Stored dataset items
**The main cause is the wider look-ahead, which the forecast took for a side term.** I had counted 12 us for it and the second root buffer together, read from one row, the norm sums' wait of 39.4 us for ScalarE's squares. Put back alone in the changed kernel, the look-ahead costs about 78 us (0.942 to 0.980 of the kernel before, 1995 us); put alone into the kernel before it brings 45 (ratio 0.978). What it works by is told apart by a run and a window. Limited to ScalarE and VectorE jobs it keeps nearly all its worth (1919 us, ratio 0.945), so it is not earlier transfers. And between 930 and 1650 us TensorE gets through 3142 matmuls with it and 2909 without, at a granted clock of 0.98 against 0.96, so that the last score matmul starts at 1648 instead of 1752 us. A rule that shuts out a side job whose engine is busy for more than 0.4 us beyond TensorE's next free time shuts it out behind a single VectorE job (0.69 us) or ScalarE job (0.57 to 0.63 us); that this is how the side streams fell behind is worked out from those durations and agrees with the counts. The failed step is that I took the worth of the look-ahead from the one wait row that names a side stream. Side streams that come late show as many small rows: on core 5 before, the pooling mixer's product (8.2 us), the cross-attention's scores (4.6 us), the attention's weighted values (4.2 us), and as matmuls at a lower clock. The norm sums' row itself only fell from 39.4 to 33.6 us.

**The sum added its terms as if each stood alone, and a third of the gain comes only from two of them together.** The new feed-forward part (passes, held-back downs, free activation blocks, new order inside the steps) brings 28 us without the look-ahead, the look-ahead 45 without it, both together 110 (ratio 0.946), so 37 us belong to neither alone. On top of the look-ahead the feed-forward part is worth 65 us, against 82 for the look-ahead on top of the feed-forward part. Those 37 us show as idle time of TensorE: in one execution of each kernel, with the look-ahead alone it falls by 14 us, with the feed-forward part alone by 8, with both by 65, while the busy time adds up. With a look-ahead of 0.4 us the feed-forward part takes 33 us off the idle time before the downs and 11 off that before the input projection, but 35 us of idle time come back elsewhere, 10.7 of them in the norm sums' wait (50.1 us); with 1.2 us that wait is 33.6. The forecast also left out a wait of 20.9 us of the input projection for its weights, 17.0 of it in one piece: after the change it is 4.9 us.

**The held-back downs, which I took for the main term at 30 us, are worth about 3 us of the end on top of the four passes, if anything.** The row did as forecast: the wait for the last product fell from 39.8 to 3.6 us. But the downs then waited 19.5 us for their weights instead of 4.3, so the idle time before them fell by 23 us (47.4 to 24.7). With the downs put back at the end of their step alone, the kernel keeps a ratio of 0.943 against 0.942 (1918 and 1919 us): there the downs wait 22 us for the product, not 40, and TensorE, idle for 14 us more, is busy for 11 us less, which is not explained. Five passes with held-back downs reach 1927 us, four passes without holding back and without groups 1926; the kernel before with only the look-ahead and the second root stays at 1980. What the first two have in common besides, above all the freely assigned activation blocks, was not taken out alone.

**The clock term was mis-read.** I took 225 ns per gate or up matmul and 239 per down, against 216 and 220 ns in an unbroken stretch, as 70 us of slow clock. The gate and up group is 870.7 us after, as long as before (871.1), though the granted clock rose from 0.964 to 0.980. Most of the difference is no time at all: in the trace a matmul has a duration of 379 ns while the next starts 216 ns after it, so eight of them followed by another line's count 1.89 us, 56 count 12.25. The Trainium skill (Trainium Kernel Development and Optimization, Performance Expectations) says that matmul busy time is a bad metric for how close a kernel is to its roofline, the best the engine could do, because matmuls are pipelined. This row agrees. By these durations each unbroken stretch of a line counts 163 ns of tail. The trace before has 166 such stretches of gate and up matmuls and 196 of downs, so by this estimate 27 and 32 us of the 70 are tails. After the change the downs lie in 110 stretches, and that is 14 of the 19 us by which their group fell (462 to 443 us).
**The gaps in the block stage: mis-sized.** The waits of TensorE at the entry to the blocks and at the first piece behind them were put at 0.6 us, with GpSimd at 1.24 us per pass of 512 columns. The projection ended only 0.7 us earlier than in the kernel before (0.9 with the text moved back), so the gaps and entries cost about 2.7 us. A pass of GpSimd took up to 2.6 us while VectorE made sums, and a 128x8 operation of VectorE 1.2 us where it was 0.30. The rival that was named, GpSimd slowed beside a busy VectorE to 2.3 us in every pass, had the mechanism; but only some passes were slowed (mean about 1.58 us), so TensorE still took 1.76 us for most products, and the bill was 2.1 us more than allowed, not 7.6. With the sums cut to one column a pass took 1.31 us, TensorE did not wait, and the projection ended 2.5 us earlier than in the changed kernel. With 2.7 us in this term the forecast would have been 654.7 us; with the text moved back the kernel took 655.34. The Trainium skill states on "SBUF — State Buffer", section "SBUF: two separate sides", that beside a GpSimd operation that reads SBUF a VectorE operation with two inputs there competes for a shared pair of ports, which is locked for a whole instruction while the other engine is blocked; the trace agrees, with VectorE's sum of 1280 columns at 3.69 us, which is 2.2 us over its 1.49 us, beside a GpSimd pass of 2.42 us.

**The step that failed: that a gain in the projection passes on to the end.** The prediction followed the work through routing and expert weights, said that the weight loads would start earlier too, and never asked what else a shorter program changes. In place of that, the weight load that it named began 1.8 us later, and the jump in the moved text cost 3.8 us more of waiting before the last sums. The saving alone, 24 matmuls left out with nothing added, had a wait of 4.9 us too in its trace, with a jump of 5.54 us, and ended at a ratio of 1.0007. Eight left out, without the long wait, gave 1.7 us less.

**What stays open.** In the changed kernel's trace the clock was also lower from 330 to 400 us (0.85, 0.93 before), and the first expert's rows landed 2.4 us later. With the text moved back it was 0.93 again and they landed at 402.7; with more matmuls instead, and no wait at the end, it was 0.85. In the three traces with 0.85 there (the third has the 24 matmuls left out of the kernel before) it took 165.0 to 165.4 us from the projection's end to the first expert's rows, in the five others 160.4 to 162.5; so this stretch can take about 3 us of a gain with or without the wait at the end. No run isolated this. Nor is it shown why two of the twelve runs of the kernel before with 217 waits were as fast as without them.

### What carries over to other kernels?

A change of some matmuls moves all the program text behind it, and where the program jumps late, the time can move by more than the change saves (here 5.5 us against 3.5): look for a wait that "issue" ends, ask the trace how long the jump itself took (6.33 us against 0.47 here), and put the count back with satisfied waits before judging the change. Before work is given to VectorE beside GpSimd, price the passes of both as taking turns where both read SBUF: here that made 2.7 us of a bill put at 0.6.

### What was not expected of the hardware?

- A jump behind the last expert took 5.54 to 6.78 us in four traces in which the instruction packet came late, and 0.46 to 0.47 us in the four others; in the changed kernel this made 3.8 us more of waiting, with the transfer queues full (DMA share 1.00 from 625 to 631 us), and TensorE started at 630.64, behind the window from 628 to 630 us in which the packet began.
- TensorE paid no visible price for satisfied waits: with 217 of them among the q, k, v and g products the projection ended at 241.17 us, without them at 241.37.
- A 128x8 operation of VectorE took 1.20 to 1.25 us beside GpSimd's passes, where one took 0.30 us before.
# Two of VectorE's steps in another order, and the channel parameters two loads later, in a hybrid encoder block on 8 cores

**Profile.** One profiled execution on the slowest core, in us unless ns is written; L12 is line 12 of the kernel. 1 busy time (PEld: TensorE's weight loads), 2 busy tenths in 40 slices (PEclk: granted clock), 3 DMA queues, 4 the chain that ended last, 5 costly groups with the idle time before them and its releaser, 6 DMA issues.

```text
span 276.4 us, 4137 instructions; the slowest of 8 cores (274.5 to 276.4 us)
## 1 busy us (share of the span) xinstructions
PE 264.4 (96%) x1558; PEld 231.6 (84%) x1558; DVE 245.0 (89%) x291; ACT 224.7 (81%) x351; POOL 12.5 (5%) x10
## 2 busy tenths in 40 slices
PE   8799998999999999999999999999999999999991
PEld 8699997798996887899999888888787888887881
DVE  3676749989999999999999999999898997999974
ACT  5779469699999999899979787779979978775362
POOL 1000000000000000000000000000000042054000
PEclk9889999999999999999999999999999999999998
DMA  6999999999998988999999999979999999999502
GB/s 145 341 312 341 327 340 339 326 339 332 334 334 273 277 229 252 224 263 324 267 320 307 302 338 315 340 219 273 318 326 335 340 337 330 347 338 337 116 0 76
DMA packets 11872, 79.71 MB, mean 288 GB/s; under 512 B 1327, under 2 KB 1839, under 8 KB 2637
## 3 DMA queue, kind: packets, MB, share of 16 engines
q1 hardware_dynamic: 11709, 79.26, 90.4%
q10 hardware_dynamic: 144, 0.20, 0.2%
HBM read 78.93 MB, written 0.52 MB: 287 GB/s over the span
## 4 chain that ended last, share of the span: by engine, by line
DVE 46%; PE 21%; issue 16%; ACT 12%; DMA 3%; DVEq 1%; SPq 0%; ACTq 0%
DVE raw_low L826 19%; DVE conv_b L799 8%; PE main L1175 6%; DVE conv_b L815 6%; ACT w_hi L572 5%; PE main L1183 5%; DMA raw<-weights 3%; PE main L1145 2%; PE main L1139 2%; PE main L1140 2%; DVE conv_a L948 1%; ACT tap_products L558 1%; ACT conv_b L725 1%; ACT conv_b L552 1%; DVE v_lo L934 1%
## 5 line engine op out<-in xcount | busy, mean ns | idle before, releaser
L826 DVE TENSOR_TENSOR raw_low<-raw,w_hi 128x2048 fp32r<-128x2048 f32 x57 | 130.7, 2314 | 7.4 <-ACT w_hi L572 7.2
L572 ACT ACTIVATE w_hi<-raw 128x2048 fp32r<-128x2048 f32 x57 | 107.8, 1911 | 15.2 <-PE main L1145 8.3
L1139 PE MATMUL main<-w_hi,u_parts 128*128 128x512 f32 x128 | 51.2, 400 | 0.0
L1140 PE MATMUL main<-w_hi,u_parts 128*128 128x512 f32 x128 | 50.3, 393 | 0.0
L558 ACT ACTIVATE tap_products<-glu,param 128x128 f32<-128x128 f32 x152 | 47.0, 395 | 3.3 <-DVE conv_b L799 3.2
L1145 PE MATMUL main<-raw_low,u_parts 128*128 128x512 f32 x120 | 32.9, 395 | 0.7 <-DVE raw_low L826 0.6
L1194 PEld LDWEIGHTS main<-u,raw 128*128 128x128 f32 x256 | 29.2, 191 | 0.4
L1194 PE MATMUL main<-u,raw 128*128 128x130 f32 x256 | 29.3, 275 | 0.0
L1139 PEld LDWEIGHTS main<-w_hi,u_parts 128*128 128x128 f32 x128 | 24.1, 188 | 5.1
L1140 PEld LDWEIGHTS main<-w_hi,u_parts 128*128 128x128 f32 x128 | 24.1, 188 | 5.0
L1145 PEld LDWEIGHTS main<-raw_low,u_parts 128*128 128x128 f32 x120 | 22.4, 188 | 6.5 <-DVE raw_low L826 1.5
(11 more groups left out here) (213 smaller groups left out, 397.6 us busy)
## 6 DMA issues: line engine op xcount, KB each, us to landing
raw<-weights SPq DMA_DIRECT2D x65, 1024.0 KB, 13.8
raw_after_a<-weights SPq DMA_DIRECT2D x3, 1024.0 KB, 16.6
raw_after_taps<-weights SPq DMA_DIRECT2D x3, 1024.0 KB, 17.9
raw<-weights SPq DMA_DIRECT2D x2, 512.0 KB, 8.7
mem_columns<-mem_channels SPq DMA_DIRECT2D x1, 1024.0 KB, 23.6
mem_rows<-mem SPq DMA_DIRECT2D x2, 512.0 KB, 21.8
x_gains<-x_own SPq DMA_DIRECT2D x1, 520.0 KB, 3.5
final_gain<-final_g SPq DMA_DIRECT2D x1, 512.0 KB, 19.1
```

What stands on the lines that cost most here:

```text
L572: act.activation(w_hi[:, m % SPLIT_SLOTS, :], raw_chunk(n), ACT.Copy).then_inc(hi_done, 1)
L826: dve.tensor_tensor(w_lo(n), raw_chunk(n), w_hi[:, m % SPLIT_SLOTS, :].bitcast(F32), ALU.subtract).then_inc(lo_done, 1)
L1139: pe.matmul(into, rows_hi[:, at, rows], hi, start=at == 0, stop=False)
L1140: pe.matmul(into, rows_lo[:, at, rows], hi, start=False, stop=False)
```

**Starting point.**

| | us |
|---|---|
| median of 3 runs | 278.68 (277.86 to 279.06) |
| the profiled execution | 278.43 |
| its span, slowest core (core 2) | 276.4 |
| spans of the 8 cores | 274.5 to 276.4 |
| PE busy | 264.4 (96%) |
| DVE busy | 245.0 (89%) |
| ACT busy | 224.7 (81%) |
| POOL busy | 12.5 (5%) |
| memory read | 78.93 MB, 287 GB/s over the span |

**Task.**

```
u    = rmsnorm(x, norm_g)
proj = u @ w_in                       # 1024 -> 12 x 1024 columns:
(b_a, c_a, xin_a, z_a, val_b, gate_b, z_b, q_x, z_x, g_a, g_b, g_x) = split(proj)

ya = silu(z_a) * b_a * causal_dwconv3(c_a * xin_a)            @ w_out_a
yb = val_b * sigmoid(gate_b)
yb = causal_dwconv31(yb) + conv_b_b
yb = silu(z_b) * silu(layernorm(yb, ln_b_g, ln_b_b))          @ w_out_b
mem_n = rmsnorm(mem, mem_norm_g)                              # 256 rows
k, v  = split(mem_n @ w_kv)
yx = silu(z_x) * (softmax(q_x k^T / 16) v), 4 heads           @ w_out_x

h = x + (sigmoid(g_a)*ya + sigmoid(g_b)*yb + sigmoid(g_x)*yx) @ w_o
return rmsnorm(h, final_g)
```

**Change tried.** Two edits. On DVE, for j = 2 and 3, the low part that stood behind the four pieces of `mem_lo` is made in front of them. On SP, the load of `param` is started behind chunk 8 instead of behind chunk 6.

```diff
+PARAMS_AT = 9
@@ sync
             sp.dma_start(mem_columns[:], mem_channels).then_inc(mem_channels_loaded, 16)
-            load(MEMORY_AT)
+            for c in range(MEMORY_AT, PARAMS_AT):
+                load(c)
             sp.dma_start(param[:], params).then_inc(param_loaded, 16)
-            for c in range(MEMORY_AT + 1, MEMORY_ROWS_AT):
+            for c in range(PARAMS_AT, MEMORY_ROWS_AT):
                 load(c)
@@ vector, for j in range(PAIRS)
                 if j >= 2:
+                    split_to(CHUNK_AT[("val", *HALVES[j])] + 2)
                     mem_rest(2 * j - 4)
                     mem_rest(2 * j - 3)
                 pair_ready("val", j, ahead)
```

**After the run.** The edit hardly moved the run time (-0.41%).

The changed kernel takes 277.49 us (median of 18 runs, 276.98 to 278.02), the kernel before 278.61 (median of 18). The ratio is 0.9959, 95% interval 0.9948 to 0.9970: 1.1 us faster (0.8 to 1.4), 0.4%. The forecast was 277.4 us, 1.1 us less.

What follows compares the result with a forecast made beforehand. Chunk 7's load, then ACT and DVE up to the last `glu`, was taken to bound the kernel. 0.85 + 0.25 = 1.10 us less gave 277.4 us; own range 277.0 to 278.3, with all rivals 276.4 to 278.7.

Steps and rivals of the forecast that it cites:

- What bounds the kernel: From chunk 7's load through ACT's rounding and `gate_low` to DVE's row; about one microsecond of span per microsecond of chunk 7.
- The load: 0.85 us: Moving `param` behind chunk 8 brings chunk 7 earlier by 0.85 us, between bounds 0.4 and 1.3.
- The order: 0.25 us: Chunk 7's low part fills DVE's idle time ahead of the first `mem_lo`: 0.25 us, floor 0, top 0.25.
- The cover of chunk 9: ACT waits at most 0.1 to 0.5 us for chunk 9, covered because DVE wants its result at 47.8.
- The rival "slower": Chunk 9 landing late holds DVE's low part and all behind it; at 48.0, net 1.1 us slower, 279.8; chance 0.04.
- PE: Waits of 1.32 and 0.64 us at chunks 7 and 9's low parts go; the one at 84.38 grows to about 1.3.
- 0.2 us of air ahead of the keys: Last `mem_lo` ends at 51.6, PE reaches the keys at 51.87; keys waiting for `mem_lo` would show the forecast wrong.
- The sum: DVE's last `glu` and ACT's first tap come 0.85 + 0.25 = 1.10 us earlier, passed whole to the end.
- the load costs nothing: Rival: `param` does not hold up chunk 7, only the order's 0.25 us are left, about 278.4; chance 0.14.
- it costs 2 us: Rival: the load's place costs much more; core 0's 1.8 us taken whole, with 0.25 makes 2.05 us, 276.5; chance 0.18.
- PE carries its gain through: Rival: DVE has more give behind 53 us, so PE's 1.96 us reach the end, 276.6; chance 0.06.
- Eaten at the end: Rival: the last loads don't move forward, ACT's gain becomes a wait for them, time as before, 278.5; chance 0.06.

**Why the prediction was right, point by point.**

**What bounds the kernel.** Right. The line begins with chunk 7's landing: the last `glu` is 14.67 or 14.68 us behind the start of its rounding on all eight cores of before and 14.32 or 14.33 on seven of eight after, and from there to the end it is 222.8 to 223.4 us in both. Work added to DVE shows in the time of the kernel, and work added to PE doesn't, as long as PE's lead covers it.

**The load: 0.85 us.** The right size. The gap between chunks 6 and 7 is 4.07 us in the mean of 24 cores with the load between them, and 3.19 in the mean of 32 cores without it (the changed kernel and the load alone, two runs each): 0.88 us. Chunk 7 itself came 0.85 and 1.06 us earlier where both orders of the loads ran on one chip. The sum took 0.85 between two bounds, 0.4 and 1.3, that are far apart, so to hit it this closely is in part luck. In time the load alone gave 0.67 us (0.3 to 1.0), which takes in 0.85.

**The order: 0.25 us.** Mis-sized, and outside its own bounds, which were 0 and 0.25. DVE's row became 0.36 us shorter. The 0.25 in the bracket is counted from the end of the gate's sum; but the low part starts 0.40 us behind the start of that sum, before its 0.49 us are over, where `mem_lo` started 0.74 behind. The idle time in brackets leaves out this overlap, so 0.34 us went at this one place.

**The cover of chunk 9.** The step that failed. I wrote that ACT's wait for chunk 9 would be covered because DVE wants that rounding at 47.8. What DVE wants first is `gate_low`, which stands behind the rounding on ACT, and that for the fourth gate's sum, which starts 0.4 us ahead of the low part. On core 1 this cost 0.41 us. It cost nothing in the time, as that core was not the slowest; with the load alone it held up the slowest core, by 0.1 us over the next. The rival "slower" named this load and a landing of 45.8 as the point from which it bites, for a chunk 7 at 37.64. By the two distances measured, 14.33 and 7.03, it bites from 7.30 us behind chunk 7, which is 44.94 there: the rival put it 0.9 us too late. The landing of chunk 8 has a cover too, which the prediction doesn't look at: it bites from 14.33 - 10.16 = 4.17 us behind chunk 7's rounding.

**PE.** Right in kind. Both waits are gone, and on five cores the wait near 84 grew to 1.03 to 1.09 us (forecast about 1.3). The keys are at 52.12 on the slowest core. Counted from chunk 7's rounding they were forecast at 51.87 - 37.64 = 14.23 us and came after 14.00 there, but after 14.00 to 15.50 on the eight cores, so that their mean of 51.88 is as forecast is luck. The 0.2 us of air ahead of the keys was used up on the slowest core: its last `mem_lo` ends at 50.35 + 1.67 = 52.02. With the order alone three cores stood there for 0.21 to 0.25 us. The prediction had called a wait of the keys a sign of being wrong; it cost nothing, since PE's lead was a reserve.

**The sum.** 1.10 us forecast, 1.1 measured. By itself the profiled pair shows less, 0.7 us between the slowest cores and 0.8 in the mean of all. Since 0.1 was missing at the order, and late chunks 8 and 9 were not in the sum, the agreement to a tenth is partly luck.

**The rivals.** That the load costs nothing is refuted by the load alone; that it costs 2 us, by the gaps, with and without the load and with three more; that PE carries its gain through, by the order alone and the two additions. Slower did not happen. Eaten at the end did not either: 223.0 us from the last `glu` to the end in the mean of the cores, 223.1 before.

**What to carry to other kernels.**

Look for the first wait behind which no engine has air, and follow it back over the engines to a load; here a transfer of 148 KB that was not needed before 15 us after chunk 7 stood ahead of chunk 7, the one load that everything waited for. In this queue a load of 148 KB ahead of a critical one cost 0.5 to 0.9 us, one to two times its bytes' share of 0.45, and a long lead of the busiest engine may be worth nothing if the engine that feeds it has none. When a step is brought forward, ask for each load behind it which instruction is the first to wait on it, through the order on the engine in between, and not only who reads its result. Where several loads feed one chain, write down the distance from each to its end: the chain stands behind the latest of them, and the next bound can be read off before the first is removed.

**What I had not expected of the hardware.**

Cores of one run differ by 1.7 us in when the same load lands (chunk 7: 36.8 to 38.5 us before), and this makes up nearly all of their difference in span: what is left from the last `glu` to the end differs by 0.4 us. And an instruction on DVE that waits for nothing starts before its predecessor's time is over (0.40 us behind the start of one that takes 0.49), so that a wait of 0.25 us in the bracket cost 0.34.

Assignment
How many lines in the records include "xcount"? Answer with the number alone.

Result of the exercise
2